**Exercise prompt**
Stopping at the line that holds "2 * SLOTS])", repeat the lines below exactly, starting from the very first and including that final line.

**Working data**

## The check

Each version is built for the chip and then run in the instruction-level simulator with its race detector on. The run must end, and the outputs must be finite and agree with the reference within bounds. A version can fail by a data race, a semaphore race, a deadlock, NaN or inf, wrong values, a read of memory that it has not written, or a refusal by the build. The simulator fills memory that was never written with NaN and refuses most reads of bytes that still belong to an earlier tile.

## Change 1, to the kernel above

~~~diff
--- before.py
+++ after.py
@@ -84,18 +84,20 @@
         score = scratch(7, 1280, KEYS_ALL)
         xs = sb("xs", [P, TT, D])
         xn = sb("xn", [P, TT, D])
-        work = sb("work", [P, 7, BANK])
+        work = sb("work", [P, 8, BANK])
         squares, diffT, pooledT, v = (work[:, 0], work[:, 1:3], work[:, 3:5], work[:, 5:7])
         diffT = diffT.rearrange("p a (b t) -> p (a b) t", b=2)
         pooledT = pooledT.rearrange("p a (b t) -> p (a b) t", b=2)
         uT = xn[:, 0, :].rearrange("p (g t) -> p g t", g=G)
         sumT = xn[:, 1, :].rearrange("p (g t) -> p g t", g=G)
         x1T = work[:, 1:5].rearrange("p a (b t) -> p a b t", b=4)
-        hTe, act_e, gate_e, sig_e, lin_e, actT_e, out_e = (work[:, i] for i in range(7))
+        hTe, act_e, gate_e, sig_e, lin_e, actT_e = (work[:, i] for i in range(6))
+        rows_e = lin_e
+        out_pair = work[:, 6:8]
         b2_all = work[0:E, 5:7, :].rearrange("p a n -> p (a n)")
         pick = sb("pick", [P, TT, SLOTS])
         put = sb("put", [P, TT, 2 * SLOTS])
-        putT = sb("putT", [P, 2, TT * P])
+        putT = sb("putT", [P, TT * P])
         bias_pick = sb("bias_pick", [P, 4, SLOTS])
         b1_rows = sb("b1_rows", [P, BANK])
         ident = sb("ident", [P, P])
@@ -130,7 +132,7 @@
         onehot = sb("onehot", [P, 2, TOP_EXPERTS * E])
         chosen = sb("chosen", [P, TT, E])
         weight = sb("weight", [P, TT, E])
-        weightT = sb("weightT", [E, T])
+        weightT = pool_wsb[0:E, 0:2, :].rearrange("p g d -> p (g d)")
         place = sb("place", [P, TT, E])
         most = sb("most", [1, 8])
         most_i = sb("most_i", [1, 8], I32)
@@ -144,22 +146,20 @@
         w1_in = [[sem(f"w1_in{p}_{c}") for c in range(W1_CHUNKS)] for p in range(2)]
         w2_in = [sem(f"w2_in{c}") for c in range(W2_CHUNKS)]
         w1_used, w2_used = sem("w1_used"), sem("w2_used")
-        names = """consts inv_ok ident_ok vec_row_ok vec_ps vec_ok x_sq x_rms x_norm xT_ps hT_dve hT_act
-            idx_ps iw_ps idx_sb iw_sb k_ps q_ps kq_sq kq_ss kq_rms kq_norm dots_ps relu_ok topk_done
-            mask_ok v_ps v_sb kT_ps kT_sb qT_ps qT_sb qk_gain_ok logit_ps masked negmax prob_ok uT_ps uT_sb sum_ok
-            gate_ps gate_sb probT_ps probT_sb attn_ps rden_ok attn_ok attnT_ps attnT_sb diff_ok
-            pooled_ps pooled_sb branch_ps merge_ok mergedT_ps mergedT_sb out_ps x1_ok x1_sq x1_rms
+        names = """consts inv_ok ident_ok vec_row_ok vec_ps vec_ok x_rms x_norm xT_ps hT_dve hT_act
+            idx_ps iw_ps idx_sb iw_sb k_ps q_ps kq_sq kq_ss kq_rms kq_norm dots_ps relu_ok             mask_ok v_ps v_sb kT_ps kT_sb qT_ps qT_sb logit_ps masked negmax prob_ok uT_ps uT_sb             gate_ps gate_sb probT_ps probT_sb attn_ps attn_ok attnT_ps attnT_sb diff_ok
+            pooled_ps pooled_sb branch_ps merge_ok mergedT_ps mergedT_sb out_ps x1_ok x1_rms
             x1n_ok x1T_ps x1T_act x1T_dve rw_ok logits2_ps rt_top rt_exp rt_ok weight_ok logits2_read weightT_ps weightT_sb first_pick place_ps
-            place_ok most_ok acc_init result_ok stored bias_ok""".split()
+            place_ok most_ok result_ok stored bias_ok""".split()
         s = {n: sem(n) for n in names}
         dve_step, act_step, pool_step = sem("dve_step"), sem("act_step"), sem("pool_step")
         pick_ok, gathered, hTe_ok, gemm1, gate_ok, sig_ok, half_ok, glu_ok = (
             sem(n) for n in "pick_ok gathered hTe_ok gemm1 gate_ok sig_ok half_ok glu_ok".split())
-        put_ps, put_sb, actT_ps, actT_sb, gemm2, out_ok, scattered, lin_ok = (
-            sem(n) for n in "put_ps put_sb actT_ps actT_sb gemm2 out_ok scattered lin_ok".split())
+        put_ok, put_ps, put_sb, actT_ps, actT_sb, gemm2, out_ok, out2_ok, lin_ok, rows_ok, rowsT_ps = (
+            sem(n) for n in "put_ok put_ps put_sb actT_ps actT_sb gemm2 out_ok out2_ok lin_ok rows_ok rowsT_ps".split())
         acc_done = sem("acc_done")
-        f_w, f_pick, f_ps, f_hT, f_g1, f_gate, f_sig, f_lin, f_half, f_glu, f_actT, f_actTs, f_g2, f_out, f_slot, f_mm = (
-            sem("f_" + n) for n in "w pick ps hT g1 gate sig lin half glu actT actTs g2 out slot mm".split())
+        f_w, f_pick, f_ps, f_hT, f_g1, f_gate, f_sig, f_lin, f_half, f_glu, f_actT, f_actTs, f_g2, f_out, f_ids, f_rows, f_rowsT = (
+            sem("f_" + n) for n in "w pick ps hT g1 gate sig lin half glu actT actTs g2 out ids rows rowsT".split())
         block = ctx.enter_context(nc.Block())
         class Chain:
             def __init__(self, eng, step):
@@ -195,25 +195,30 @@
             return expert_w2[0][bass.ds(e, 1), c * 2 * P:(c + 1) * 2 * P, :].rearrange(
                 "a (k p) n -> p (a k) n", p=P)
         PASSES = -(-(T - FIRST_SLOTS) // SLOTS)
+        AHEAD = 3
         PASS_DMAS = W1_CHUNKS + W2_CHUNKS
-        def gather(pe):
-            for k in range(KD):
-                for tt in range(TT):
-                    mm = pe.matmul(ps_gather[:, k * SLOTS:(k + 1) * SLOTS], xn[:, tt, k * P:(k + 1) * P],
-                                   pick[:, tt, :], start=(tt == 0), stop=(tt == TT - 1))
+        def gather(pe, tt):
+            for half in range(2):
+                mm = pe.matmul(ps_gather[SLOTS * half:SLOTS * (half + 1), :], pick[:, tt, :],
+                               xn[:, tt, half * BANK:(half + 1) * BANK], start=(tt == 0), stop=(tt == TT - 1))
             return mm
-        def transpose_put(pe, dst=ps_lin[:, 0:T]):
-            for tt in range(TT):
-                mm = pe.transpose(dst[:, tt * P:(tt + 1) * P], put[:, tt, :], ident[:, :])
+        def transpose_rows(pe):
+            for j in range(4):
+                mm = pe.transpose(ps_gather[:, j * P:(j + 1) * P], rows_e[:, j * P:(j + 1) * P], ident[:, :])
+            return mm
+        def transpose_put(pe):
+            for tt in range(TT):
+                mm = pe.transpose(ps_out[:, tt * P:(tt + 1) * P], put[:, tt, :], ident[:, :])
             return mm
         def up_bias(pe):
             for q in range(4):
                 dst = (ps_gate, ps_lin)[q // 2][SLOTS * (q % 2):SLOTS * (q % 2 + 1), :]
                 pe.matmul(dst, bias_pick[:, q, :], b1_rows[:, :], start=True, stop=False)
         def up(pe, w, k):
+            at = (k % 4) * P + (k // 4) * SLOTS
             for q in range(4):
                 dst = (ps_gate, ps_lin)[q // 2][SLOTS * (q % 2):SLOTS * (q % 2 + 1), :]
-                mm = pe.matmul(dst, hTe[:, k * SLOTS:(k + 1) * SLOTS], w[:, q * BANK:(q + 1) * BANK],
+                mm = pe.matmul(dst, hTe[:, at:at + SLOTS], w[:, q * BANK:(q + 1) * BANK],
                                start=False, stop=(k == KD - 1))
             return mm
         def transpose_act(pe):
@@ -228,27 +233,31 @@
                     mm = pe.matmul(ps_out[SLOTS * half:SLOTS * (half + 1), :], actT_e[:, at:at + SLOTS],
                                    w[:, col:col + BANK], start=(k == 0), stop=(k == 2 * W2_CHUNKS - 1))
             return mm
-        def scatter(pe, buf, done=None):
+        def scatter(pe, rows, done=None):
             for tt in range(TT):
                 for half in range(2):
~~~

**Solved exercise**
## The check

Each version is built for the chip and then run in the instruction-level simulator with its race detector on. The run must end, and the outputs must be finite and agree with the reference within bounds. A version can fail by a data race, a semaphore race, a deadlock, NaN or inf, wrong values, a read of memory that it has not written, or a refusal by the build. The simulator fills memory that was never written with NaN and refuses most reads of bytes that still belong to an earlier tile.

## Change 1, to the kernel above

~~~diff
--- before.py
+++ after.py
@@ -84,18 +84,20 @@
         score = scratch(7, 1280, KEYS_ALL)
         xs = sb("xs", [P, TT, D])
         xn = sb("xn", [P, TT, D])
-        work = sb("work", [P, 7, BANK])
+        work = sb("work", [P, 8, BANK])
         squares, diffT, pooledT, v = (work[:, 0], work[:, 1:3], work[:, 3:5], work[:, 5:7])
         diffT = diffT.rearrange("p a (b t) -> p (a b) t", b=2)
         pooledT = pooledT.rearrange("p a (b t) -> p (a b) t", b=2)
         uT = xn[:, 0, :].rearrange("p (g t) -> p g t", g=G)
         sumT = xn[:, 1, :].rearrange("p (g t) -> p g t", g=G)
         x1T = work[:, 1:5].rearrange("p a (b t) -> p a b t", b=4)
-        hTe, act_e, gate_e, sig_e, lin_e, actT_e, out_e = (work[:, i] for i in range(7))
+        hTe, act_e, gate_e, sig_e, lin_e, actT_e = (work[:, i] for i in range(6))
+        rows_e = lin_e
+        out_pair = work[:, 6:8]
         b2_all = work[0:E, 5:7, :].rearrange("p a n -> p (a n)")
         pick = sb("pick", [P, TT, SLOTS])
         put = sb("put", [P, TT, 2 * SLOTS])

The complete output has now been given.